__HOW TO COMPLETE THIS TASK__: Restate word for word the lines of the records below, starting at the line that contains "The trace in" and ending at the line that contains "To carry over.", with both of those lines included and nothing else.

__PROVIDED ENTRIES__:
<<<<
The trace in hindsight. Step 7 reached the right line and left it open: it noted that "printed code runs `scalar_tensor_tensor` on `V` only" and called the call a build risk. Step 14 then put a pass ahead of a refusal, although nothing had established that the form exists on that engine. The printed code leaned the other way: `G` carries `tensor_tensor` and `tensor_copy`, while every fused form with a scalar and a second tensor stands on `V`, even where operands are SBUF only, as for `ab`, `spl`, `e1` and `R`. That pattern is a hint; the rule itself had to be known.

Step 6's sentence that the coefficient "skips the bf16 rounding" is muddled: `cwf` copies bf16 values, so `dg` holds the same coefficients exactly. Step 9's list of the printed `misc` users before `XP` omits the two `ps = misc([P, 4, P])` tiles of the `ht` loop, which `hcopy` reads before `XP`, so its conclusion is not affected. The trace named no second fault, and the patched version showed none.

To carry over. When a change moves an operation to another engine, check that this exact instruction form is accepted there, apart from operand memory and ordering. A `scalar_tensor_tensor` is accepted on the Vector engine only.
>>>>
<<<<
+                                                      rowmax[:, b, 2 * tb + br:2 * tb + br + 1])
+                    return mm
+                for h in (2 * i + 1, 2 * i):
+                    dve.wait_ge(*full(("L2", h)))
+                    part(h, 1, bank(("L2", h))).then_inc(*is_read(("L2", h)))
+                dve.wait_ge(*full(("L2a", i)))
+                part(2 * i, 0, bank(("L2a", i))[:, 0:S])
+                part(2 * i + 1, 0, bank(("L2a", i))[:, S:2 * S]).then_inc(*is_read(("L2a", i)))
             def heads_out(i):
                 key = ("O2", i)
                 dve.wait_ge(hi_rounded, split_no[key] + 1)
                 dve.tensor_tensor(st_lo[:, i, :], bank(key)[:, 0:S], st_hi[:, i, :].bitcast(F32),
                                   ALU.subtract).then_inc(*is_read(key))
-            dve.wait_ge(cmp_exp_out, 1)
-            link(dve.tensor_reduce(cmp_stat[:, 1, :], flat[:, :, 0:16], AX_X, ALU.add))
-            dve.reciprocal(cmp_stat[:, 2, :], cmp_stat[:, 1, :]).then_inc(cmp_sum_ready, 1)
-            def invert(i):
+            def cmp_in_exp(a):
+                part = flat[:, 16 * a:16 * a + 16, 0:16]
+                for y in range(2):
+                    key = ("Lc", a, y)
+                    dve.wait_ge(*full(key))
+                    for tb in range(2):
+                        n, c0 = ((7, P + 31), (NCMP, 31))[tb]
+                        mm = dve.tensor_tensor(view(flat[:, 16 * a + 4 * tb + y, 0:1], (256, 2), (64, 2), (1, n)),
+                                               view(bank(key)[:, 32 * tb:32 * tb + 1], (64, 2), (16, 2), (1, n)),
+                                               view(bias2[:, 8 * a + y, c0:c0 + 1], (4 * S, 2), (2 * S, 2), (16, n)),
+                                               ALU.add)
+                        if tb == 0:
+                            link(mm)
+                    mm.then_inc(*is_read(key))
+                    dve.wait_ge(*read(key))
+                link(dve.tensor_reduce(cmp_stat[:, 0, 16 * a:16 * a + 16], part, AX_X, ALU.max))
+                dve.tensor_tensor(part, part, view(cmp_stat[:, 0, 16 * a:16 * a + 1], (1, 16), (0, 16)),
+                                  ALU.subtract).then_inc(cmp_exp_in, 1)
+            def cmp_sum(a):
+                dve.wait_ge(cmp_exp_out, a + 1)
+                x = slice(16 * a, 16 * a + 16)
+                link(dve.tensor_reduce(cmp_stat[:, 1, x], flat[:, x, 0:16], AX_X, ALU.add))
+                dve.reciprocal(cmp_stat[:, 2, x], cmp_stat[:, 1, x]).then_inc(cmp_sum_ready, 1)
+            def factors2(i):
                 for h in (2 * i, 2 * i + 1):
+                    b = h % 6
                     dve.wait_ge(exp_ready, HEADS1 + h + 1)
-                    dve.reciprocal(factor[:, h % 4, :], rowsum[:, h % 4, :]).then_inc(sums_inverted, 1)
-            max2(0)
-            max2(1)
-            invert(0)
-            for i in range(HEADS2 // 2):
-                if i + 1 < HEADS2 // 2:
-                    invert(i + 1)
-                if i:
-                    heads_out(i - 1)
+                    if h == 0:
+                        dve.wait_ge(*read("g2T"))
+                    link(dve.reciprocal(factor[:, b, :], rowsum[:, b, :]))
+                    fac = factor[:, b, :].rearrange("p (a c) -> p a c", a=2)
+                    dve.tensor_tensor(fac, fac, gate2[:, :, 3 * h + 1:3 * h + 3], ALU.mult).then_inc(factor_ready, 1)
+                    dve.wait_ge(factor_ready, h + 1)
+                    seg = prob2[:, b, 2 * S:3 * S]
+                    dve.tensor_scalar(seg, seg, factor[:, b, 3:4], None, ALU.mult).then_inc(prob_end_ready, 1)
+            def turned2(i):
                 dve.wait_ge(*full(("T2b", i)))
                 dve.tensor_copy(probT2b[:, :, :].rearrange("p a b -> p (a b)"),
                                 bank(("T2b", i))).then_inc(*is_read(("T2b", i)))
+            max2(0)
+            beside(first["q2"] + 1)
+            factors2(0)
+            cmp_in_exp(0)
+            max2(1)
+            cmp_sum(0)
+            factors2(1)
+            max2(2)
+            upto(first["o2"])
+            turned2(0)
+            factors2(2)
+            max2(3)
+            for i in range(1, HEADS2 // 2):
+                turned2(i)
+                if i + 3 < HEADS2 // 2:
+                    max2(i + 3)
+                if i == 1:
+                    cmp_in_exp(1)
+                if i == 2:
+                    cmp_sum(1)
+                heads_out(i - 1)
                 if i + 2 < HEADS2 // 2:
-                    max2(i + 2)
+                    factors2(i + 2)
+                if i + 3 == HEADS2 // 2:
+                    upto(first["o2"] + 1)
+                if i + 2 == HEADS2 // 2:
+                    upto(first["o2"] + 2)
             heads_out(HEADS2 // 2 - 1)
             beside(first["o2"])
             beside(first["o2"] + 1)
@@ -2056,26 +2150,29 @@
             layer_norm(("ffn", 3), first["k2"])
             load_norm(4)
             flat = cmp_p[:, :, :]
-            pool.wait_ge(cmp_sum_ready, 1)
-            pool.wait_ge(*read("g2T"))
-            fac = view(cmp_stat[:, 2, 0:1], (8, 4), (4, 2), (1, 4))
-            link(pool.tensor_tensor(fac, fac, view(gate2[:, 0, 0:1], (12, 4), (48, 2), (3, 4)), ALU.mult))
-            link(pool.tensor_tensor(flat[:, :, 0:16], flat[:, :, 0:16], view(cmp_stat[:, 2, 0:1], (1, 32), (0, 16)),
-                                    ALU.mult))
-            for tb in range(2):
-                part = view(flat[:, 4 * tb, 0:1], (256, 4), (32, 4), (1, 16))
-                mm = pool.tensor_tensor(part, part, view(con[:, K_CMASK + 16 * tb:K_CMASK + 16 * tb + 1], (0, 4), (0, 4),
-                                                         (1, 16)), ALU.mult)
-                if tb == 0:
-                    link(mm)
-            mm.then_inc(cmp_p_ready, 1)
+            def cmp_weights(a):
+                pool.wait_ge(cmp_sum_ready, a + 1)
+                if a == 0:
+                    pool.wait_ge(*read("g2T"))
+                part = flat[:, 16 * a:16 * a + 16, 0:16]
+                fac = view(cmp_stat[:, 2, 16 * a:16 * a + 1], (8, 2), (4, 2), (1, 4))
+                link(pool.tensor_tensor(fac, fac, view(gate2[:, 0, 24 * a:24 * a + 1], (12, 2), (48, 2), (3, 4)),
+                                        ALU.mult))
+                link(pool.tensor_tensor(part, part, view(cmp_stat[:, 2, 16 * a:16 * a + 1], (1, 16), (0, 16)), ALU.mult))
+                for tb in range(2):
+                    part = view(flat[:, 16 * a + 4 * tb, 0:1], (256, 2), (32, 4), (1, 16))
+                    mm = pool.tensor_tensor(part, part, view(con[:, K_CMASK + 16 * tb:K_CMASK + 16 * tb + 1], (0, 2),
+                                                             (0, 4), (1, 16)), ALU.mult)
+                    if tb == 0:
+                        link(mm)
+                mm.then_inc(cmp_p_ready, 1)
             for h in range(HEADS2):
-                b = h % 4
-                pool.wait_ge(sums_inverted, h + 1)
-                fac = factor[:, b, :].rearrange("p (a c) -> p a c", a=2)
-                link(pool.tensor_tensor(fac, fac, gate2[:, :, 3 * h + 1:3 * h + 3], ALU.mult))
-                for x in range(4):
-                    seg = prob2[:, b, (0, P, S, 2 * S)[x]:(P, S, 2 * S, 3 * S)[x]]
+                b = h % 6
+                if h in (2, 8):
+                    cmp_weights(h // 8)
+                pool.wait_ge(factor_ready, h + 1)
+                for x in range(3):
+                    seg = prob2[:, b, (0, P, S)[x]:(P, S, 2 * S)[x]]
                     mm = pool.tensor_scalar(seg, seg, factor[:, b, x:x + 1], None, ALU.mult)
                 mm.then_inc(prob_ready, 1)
>>>>
__ANSWER SECTION__:
The trace in hindsight. Step 7 reached the right line and left it open: it noted that "printed code runs `scalar_tensor_tensor` on `V` only" and called the call a build risk. Step 14 then put a pass ahead of a refusal, although nothing had established that the form exists on that engine. The printed code leaned the other way: `G` carries `tensor_tensor` and `tensor_copy`, while every fused form with a scalar and a second tensor stands on `V`, even where operands are SBUF only, as for `ab`, `spl`, `e1` and `R`. That pattern is a hint; the rule itself had to be known.

Step 6's sentence that the coefficient "skips the bf16 rounding" is muddled: `cwf` copies bf16 values, so `dg` holds the same coefficients exactly. Step 9's list of the printed `misc` users before `XP` omits the two `ps = misc([P, 4, P])` tiles of the `ht` loop, which `hcopy` reads before `XP`, so its conclusion is not affected. The trace named no second fault, and the patched version showed none.

To carry over. When a change moves an operation to another engine, check that this exact instruction form is accepted there, apart from operand memory and ordering. A `scalar_tensor_tensor` is accepted on the Vector engine only.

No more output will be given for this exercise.